[Start of section]

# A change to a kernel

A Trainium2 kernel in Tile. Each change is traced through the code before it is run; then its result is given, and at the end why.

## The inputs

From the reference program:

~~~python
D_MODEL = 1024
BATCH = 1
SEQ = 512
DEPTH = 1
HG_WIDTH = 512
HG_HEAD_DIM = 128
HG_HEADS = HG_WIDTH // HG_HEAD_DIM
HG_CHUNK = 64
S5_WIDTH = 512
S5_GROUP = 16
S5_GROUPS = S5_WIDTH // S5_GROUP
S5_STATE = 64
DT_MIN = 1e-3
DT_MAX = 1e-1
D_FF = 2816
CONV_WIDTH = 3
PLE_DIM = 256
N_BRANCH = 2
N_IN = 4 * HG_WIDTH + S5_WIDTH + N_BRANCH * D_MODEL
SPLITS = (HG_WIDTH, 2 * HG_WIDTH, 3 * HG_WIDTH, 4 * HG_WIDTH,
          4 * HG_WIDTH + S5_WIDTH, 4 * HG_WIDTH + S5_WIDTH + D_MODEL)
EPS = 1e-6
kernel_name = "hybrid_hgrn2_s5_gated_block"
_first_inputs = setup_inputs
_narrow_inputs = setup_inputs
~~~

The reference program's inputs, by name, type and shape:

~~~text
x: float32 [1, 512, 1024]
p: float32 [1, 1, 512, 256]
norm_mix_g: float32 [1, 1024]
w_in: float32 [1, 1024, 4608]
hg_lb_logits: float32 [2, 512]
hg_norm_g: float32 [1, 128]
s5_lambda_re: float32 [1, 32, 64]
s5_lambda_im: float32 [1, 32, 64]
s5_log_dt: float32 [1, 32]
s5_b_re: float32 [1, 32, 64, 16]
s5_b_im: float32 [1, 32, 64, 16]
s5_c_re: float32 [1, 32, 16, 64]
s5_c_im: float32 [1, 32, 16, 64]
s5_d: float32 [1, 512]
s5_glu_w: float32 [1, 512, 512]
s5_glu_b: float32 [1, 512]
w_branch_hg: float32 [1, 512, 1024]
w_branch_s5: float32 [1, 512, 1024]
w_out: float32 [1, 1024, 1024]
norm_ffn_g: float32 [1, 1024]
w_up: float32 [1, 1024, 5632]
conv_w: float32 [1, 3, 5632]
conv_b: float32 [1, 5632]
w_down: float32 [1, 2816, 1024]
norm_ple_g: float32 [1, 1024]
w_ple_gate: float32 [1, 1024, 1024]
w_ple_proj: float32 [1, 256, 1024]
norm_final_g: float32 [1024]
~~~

[End of section]

## Exercise details
Please retype all of the data above exactly as written.

## Exercise output
# A change to a kernel

A Trainium2 kernel in Tile. Each change is traced through the code before it is run; then its result is given, and at the end why.

## The inputs

From the reference program:

~~~python
D_MODEL = 1024
BATCH = 1
SEQ = 512
DEPTH = 1
HG_WIDTH = 512
HG_HEAD_DIM = 128
HG_HEADS = HG_WIDTH // HG_HEAD_DIM
HG_CHUNK = 64
S5_WIDTH = 512
S5_GROUP = 16
S5_GROUPS = S5_WIDTH // S5_GROUP
S5_STATE = 64
DT_MIN = 1e-3
DT_MAX = 1e-1
D_FF = 2816
CONV_WIDTH = 3
PLE_DIM = 256
N_BRANCH = 2
N_IN = 4 * HG_WIDTH + S5_WIDTH + N_BRANCH * D_MODEL
SPLITS = (HG_WIDTH, 2 * HG_WIDTH, 3 * HG_WIDTH, 4 * HG_WIDTH,
          4 * HG_WIDTH + S5_WIDTH, 4 * HG_WIDTH + S5_WIDTH + D_MODEL)
EPS = 1e-6
kernel_name = "hybrid_hgrn2_s5_gated_block"
_first_inputs = setup_inputs
_narrow_inputs = setup_inputs
~~~

The reference program's inputs, by name, type and shape:

~~~text
x: float32 [1, 512, 1024]
p: float32 [1, 1, 512, 256]
norm_mix_g: float32 [1, 1024]
w_in: float32 [1, 1024, 4608]
hg_lb_logits: float32 [2, 512]
hg_norm_g: float32 [1, 128]
s5_lambda_re: float32 [1, 32, 64]
s5_lambda_im: float32 [1, 32, 64]
s5_log_dt: float32 [1, 32]
s5_b_re: float32 [1, 32, 64, 16]
s5_b_im: float32 [1, 32, 64, 16]
s5_c_re: float32 [1, 32, 16, 64]
s5_c_im: float32 [1, 32, 16, 64]
s5_d: float32 [1, 512]
s5_glu_w: float32 [1, 512, 512]
s5_glu_b: float32 [1, 512]
w_branch_hg: float32 [1, 512, 1024]
w_branch_s5: float32 [1, 512, 1024]
w_out: float32 [1, 1024, 1024]
norm_ffn_g: float32 [1, 1024]
w_up: float32 [1, 1024, 5632]
conv_w: float32 [1, 3, 5632]
conv_b: float32 [1, 5632]
w_down: float32 [1, 2816, 1024]
norm_ple_g: float32 [1, 1024]
w_ple_gate: float32 [1, 1024, 1024]
w_ple_proj: float32 [1, 256, 1024]
norm_final_g: float32 [1024]
~~~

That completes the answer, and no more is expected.